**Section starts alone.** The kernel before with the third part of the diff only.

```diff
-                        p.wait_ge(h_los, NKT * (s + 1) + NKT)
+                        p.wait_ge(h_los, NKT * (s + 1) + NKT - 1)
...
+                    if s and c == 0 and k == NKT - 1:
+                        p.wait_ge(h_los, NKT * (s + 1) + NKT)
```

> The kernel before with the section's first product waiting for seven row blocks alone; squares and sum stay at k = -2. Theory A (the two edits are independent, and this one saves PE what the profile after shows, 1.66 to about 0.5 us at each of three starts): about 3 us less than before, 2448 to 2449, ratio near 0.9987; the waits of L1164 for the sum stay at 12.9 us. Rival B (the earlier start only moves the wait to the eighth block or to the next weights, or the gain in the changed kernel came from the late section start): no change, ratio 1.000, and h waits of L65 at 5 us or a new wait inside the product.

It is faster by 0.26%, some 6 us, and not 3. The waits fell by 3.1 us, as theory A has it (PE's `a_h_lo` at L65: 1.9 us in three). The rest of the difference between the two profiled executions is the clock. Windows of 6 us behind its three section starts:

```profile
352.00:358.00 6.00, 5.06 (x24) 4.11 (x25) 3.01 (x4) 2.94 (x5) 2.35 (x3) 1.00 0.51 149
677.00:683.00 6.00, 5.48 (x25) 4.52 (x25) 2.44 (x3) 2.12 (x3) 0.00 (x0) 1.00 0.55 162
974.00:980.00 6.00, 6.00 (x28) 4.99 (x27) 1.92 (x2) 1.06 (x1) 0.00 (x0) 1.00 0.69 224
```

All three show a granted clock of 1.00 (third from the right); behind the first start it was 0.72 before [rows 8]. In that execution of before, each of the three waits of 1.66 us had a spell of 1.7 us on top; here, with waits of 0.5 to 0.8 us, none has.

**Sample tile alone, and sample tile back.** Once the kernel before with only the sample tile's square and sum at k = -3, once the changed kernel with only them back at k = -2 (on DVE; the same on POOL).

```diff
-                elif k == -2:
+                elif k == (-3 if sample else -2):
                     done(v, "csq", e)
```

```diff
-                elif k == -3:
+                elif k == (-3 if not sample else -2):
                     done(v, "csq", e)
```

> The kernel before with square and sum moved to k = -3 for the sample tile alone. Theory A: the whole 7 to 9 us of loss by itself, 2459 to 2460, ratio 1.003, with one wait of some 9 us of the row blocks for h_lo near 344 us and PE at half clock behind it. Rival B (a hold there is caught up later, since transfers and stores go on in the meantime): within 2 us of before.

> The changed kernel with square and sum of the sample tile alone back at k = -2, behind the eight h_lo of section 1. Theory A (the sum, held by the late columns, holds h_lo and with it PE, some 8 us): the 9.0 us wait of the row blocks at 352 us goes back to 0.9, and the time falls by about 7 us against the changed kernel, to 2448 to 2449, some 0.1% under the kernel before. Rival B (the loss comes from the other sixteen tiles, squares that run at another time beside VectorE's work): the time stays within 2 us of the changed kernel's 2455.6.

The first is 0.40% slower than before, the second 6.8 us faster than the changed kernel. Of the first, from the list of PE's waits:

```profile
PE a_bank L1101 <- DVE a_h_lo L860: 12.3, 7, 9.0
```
····················
- Your task: When a line in the material above contains the word "elif", copy that line out.

- Solution for this exercise:
-                elif k == -2:
+                elif k == (-3 if sample else -2):
-                elif k == -3:
+                elif k == (-3 if not sample else -2):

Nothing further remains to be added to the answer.